[Input — start]

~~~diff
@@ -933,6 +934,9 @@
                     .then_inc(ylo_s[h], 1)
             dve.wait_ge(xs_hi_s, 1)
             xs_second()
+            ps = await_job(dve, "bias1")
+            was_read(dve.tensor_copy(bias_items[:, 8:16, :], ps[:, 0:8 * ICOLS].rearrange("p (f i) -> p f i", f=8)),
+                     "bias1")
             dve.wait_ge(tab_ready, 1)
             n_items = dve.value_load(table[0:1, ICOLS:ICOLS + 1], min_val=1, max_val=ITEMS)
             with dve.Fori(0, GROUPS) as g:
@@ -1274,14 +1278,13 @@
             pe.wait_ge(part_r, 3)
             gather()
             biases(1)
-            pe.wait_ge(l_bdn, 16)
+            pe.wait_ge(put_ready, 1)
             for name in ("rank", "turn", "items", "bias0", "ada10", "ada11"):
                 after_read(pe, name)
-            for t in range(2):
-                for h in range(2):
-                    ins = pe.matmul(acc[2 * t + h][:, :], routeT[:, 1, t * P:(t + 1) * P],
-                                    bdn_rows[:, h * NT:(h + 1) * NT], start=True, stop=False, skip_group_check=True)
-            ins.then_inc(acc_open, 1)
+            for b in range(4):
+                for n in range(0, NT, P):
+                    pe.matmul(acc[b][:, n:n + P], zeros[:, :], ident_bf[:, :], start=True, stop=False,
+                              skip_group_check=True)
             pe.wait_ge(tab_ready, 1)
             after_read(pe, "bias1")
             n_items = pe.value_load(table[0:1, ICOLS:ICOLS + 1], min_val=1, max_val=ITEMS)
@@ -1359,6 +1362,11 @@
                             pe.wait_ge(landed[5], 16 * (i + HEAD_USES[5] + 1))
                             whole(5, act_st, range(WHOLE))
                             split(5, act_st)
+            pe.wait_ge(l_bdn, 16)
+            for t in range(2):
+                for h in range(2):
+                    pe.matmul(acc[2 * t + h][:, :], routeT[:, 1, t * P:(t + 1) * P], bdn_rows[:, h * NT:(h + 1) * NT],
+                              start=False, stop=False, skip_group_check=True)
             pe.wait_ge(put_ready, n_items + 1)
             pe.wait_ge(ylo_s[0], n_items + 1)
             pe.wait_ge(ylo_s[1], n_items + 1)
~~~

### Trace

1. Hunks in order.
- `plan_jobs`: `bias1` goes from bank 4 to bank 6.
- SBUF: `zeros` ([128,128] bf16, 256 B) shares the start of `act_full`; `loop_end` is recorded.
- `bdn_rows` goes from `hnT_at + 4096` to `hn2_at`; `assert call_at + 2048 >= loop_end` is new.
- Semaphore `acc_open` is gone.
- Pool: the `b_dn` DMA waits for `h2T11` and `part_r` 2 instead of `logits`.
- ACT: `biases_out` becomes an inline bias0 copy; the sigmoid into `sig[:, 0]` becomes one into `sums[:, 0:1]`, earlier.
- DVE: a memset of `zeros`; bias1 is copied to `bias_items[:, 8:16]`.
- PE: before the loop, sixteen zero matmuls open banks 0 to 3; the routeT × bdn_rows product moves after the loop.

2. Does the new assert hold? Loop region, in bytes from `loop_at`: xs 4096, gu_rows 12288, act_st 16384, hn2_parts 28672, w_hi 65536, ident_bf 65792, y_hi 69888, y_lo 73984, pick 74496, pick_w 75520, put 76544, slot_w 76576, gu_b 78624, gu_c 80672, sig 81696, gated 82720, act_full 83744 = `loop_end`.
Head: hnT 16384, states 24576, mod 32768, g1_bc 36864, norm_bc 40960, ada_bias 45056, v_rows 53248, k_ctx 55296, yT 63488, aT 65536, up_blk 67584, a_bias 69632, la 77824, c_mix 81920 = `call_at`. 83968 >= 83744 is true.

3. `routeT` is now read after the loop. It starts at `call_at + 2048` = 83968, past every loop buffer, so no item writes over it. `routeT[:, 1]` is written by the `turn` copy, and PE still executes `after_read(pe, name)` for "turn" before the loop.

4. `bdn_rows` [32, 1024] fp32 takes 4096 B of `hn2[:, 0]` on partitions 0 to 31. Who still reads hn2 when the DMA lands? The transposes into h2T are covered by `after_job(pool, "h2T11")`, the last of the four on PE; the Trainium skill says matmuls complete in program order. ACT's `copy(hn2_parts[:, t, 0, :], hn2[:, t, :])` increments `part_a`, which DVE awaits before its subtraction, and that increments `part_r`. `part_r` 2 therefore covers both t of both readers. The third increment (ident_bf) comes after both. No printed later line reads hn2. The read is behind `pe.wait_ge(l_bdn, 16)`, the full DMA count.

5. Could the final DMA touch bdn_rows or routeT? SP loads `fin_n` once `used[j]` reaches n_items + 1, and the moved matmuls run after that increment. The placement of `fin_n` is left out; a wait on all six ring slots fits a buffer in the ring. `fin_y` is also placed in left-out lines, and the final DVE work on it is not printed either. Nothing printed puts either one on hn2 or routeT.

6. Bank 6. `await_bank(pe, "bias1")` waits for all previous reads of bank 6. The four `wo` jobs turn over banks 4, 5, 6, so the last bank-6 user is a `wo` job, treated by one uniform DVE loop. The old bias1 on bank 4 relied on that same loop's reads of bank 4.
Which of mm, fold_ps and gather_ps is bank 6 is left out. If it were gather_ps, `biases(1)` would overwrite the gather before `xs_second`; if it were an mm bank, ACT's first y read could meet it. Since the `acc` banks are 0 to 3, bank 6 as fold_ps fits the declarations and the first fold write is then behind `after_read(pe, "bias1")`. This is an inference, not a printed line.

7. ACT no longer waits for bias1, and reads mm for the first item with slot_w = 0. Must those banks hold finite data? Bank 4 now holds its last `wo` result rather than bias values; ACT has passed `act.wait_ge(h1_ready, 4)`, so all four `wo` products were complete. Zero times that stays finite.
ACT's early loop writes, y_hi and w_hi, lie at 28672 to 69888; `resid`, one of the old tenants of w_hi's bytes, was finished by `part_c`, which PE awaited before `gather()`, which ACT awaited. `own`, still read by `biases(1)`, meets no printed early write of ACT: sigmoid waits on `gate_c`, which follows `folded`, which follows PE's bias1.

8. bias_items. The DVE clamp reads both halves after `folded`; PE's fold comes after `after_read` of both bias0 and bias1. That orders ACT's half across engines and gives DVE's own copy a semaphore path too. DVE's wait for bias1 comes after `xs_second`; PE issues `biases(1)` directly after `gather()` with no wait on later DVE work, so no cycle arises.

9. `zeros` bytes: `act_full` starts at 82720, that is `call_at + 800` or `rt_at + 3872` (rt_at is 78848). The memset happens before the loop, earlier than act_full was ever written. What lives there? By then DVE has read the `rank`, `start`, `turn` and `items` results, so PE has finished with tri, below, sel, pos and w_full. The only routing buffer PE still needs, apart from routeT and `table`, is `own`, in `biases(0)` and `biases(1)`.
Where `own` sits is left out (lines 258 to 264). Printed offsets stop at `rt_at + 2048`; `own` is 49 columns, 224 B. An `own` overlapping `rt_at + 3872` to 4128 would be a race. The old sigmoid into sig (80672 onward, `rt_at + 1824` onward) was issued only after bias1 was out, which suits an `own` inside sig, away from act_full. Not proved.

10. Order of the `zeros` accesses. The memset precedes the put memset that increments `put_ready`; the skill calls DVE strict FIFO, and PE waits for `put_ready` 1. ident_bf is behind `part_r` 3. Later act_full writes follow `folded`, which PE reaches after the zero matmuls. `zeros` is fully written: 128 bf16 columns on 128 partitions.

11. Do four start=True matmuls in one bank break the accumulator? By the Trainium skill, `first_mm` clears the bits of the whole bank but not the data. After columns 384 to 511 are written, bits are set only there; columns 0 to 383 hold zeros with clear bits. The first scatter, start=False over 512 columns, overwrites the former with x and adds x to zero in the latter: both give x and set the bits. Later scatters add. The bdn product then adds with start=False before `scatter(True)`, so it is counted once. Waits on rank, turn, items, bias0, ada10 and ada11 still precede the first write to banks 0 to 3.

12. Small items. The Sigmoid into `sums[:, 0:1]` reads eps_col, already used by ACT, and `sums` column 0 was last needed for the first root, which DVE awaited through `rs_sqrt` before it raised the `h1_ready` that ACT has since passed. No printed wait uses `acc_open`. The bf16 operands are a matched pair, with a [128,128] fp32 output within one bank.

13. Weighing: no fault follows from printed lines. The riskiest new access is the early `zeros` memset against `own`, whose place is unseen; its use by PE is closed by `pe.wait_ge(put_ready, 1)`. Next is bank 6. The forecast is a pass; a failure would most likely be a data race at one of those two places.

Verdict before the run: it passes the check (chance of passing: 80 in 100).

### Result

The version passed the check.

[Input — finish]

**Activity:**
Every line of the material that holds "goes" should be copied out as the answer.

**Response:**
- `plan_jobs`: `bias1` goes from bank 4 to bank 6.
- `bdn_rows` goes from `hnT_at + 4096` to `hn2_at`; `assert call_at + 2048 >= loop_end` is new.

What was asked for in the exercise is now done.